EXTRACTED INFORMATION
• • • •

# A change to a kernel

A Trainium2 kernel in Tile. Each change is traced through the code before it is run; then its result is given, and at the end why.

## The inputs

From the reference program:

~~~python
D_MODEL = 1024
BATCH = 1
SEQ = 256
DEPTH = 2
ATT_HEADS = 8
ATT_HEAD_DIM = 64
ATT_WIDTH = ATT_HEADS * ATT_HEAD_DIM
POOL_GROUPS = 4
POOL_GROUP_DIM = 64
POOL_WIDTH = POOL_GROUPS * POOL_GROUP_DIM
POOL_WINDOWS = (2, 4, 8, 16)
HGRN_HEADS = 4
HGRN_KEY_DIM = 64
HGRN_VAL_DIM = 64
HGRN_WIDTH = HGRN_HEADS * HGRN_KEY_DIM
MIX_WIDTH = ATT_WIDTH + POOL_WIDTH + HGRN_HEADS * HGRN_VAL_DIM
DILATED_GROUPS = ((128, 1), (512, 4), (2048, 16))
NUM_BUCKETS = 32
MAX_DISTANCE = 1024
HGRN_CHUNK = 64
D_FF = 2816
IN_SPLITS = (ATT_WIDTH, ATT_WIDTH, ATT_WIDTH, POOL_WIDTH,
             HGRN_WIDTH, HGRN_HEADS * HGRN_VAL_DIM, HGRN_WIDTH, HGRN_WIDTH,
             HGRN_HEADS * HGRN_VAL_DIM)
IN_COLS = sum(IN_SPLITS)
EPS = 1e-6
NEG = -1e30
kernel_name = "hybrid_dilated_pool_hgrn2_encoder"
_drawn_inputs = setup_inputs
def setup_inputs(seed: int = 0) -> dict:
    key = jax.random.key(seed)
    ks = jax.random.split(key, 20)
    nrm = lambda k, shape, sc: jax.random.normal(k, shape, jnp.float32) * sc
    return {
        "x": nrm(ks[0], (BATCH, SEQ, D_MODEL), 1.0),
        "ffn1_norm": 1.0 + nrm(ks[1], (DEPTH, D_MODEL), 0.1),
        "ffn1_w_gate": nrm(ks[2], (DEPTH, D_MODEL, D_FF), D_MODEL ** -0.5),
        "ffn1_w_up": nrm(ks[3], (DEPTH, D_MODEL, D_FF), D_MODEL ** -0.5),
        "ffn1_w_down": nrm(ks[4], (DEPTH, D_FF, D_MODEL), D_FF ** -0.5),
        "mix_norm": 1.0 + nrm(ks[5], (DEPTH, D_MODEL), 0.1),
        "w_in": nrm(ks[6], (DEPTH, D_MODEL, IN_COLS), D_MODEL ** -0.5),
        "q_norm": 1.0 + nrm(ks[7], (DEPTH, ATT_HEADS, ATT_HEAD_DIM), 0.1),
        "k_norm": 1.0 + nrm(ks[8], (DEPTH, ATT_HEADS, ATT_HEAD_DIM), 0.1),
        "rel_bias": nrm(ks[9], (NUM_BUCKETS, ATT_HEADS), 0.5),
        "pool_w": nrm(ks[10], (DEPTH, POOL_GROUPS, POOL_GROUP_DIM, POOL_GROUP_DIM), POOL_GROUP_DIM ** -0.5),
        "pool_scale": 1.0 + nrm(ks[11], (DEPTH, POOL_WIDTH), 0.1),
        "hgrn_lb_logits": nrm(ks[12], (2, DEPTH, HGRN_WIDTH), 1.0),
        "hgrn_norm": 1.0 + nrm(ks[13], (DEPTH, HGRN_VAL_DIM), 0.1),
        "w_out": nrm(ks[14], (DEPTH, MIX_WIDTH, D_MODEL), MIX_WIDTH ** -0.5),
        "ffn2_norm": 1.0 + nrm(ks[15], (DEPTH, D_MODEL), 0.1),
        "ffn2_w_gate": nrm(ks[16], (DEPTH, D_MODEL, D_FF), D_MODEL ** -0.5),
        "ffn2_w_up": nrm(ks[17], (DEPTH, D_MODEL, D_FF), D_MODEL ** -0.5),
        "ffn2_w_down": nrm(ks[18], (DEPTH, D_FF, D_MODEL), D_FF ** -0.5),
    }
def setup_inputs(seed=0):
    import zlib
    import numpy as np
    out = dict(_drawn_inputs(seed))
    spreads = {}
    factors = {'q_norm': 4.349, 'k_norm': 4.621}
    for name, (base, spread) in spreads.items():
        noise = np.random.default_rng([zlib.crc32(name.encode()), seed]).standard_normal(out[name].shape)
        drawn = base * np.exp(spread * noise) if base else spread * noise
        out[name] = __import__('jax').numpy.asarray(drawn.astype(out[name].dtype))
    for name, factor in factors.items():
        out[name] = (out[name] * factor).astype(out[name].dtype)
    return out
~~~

• • • •

Type out the material above once more, exactly.

TASK SOLUTION
# A change to a kernel

A Trainium2 kernel in Tile. Each change is traced through the code before it is run; then its result is given, and at the end why.

## The inputs

From the reference program:

~~~python
D_MODEL = 1024
BATCH = 1
SEQ = 256
DEPTH = 2
ATT_HEADS = 8
ATT_HEAD_DIM = 64
ATT_WIDTH = ATT_HEADS * ATT_HEAD_DIM
POOL_GROUPS = 4
POOL_GROUP_DIM = 64
POOL_WIDTH = POOL_GROUPS * POOL_GROUP_DIM
POOL_WINDOWS = (2, 4, 8, 16)
HGRN_HEADS = 4
HGRN_KEY_DIM = 64
HGRN_VAL_DIM = 64
HGRN_WIDTH = HGRN_HEADS * HGRN_KEY_DIM
MIX_WIDTH = ATT_WIDTH + POOL_WIDTH + HGRN_HEADS * HGRN_VAL_DIM
DILATED_GROUPS = ((128, 1), (512, 4), (2048, 16))
NUM_BUCKETS = 32
MAX_DISTANCE = 1024
HGRN_CHUNK = 64
D_FF = 2816
IN_SPLITS = (ATT_WIDTH, ATT_WIDTH, ATT_WIDTH, POOL_WIDTH,
             HGRN_WIDTH, HGRN_HEADS * HGRN_VAL_DIM, HGRN_WIDTH, HGRN_WIDTH,
             HGRN_HEADS * HGRN_VAL_DIM)
IN_COLS = sum(IN_SPLITS)
EPS = 1e-6
NEG = -1e30
kernel_name = "hybrid_dilated_pool_hgrn2_encoder"
_drawn_inputs = setup_inputs
def setup_inputs(seed: int = 0) -> dict:
    key = jax.random.key(seed)
    ks = jax.random.split(key, 20)
    nrm = lambda k, shape, sc: jax.random.normal(k, shape, jnp.float32) * sc
    return {
        "x": nrm(ks[0], (BATCH, SEQ, D_MODEL), 1.0),
        "ffn1_norm": 1.0 + nrm(ks[1], (DEPTH, D_MODEL), 0.1),
        "ffn1_w_gate": nrm(ks[2], (DEPTH, D_MODEL, D_FF), D_MODEL ** -0.5),
        "ffn1_w_up": nrm(ks[3], (DEPTH, D_MODEL, D_FF), D_MODEL ** -0.5),
        "ffn1_w_down": nrm(ks[4], (DEPTH, D_FF, D_MODEL), D_FF ** -0.5),
        "mix_norm": 1.0 + nrm(ks[5], (DEPTH, D_MODEL), 0.1),
        "w_in": nrm(ks[6], (DEPTH, D_MODEL, IN_COLS), D_MODEL ** -0.5),
        "q_norm": 1.0 + nrm(ks[7], (DEPTH, ATT_HEADS, ATT_HEAD_DIM), 0.1),
        "k_norm": 1.0 + nrm(ks[8], (DEPTH, ATT_HEADS, ATT_HEAD_DIM), 0.1),
        "rel_bias": nrm(ks[9], (NUM_BUCKETS, ATT_HEADS), 0.5),
        "pool_w": nrm(ks[10], (DEPTH, POOL_GROUPS, POOL_GROUP_DIM, POOL_GROUP_DIM), POOL_GROUP_DIM ** -0.5),
        "pool_scale": 1.0 + nrm(ks[11], (DEPTH, POOL_WIDTH), 0.1),
        "hgrn_lb_logits": nrm(ks[12], (2, DEPTH, HGRN_WIDTH), 1.0),
        "hgrn_norm": 1.0 + nrm(ks[13], (DEPTH, HGRN_VAL_DIM), 0.1),
        "w_out": nrm(ks[14], (DEPTH, MIX_WIDTH, D_MODEL), MIX_WIDTH ** -0.5),
        "ffn2_norm": 1.0 + nrm(ks[15], (DEPTH, D_MODEL), 0.1),
        "ffn2_w_gate": nrm(ks[16], (DEPTH, D_MODEL, D_FF), D_MODEL ** -0.5),
        "ffn2_w_up": nrm(ks[17], (DEPTH, D_MODEL, D_FF), D_MODEL ** -0.5),
        "ffn2_w_down": nrm(ks[18], (DEPTH, D_FF, D_MODEL), D_FF ** -0.5),
    }
def setup_inputs(seed=0):
    import zlib
    import numpy as np
    out = dict(_drawn_inputs(seed))
    spreads = {}
    factors = {'q_norm': 4.349, 'k_norm': 4.621}
    for name, (base, spread) in spreads.items():
        noise = np.random.default_rng([zlib.crc32(name.encode()), seed]).standard_normal(out[name].shape)
        drawn = base * np.exp(spread * noise) if base else spread * noise
        out[name] = __import__('jax').numpy.asarray(drawn.astype(out[name].dtype))
    for name, factor in factors.items():
        out[name] = (out[name] * factor).astype(out[name].dtype)
    return out
~~~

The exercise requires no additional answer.